= Beginning of Section =

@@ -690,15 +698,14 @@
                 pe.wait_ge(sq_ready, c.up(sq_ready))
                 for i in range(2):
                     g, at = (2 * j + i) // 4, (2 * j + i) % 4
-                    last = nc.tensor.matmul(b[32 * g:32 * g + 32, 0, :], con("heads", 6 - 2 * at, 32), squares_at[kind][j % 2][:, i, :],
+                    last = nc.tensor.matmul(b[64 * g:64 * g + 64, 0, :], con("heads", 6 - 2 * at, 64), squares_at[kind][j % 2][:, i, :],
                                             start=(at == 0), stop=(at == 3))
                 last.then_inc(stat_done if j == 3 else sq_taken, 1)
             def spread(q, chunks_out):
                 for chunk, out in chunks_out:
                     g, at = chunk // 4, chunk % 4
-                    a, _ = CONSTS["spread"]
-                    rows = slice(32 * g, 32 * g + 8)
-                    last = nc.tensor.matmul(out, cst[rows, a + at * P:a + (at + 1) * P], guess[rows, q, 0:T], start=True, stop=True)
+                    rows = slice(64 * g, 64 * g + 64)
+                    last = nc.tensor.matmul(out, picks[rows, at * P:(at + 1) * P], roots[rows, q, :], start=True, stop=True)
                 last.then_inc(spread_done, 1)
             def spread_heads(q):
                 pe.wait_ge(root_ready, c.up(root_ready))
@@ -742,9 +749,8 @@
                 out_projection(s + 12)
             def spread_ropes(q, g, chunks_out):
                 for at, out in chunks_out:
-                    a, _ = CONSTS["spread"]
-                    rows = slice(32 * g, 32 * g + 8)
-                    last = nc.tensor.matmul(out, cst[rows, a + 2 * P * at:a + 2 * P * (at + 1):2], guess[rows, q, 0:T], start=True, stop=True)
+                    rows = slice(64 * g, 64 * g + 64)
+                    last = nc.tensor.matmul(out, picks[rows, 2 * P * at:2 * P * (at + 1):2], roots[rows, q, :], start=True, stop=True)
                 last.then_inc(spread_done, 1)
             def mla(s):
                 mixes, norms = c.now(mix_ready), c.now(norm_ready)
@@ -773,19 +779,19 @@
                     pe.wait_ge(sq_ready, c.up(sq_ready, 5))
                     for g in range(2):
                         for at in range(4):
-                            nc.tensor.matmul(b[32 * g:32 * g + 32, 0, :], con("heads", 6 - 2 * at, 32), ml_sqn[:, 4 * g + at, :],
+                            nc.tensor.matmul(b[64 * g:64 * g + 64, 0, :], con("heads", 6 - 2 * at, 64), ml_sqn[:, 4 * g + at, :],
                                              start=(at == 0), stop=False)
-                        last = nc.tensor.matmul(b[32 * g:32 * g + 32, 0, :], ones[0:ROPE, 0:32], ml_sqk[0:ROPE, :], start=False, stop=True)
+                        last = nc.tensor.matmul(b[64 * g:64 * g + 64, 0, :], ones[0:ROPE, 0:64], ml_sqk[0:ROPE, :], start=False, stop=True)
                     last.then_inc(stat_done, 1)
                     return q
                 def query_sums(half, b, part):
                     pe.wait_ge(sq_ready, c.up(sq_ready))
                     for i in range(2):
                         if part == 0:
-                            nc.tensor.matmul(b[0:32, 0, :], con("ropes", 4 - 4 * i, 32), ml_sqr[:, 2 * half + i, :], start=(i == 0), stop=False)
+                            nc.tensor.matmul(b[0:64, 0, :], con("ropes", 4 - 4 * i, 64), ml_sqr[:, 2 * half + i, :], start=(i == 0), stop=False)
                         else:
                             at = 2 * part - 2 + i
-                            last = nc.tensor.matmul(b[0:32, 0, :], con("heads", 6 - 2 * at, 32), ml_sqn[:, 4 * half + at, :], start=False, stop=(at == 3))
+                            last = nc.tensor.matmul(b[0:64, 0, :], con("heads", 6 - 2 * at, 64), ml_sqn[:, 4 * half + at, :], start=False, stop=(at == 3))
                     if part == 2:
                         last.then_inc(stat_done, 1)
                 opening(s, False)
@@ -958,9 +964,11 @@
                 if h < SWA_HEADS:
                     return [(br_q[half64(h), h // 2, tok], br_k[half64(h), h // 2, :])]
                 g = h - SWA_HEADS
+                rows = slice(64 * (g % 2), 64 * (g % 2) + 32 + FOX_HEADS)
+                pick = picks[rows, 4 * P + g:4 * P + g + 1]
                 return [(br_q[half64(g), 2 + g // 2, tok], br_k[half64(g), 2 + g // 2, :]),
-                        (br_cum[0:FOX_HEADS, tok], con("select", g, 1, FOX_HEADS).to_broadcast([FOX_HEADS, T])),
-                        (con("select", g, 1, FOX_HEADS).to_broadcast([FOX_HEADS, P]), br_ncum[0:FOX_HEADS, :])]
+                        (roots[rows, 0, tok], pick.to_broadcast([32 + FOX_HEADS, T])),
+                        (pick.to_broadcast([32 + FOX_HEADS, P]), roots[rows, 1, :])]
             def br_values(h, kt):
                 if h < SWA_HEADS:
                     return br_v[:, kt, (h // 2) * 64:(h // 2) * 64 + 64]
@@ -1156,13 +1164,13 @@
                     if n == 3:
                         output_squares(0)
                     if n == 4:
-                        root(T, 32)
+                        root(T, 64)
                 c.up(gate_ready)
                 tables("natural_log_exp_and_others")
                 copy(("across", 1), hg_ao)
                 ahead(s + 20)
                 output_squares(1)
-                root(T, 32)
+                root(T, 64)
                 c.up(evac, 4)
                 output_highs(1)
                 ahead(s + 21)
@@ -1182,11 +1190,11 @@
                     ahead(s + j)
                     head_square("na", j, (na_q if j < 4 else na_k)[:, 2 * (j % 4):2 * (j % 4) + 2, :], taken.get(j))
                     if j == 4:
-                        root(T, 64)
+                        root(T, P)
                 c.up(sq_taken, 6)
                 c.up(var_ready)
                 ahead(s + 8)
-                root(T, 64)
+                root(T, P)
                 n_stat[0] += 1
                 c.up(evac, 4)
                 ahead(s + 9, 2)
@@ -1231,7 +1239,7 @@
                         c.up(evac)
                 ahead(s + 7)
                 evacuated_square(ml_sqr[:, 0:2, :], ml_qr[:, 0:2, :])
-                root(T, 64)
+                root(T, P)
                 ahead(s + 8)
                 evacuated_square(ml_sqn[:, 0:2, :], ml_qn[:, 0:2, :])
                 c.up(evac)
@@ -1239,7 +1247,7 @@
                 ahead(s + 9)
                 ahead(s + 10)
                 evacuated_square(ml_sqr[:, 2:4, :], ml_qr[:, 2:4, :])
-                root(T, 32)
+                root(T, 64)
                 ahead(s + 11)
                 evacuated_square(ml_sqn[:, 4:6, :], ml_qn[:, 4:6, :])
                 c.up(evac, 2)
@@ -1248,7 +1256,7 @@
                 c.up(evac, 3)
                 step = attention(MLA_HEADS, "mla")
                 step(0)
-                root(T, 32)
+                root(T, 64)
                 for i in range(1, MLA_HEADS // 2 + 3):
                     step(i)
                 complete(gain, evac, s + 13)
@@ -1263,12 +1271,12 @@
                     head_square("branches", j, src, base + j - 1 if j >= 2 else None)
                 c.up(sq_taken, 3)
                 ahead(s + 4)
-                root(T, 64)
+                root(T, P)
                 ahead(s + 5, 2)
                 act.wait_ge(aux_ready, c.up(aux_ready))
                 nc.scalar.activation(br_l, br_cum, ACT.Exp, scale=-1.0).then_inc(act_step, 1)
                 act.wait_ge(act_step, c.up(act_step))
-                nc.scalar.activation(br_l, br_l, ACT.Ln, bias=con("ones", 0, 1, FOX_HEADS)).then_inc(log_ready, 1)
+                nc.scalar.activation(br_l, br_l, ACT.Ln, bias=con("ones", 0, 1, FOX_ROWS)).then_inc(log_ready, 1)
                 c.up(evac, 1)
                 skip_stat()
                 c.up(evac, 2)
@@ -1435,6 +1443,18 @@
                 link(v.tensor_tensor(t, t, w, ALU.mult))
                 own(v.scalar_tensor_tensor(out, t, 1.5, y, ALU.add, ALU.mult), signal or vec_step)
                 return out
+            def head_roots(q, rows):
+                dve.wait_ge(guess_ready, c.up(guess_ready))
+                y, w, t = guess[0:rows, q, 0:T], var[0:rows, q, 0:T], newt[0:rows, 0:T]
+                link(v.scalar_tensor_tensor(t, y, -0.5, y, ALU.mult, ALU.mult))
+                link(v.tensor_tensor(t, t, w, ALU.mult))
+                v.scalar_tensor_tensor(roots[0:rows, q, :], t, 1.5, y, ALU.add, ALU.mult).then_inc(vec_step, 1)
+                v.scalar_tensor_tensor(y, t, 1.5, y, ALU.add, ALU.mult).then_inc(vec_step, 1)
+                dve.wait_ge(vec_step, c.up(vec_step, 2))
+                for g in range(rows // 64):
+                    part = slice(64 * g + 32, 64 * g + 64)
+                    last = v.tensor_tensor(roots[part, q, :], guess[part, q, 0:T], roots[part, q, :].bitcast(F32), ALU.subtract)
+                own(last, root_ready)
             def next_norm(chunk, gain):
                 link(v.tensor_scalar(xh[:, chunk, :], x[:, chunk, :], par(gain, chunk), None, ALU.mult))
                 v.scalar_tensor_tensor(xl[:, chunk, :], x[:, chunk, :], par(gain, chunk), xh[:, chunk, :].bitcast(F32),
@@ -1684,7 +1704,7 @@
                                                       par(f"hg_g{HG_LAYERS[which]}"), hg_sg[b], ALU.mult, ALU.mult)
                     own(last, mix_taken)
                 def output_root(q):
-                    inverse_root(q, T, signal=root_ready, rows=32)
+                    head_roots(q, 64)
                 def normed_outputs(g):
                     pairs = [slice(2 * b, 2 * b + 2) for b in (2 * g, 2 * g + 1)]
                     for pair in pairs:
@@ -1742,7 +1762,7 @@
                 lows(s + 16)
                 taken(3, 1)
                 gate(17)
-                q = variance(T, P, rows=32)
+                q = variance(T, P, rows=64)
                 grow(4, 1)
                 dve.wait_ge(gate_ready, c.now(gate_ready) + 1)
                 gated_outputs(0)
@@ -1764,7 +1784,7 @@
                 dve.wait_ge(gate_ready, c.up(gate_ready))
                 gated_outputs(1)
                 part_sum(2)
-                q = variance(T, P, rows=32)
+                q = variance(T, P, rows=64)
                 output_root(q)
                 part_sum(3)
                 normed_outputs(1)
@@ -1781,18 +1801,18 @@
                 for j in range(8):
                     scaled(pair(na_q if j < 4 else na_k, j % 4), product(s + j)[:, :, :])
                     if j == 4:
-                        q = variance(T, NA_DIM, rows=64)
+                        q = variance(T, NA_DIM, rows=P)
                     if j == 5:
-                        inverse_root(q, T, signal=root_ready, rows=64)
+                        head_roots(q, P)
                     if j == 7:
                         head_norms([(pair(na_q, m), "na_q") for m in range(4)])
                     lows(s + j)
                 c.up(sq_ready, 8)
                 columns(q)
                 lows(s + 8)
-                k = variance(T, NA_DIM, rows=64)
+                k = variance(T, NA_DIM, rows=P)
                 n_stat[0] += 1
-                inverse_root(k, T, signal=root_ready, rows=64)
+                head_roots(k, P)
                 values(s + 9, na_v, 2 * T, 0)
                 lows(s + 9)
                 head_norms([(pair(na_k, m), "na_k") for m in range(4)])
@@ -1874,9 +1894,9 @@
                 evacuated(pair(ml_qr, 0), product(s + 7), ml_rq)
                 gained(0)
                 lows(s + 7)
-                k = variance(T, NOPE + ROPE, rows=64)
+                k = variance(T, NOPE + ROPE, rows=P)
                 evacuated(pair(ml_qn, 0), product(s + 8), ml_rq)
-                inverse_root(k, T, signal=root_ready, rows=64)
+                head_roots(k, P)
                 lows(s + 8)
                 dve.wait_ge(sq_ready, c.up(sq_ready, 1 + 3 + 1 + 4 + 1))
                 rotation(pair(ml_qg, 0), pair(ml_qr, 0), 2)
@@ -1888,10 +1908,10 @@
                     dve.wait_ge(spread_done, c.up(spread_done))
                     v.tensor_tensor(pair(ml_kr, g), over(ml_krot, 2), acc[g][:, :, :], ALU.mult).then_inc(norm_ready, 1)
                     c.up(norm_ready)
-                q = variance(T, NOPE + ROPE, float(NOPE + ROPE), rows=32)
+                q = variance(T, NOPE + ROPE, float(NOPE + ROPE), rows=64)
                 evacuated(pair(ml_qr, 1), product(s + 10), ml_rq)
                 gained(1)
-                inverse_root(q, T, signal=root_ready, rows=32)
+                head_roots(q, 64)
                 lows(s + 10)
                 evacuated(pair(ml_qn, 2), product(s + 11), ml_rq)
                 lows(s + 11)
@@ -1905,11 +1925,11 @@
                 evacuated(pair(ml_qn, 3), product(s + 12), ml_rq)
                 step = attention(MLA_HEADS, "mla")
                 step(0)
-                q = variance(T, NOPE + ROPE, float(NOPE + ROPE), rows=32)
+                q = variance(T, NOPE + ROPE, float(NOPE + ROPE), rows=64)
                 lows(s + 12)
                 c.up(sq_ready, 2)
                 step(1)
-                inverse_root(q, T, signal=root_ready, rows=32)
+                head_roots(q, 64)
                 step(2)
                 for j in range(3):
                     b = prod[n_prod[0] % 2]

= End of Section =

▶ _WORK TO BE COMPLETED_
Your answer must be the line containing "c.up(sq_ready, 2)" and every line after it through the end of the records above, reproduced exactly and alone.

▶ _TASK RESPONSE_
                 c.up(sq_ready, 2)
                 step(1)
-                inverse_root(q, T, signal=root_ready, rows=32)
+                head_roots(q, 64)
                 step(2)
                 for j in range(3):
                     b = prod[n_prod[0] % 2]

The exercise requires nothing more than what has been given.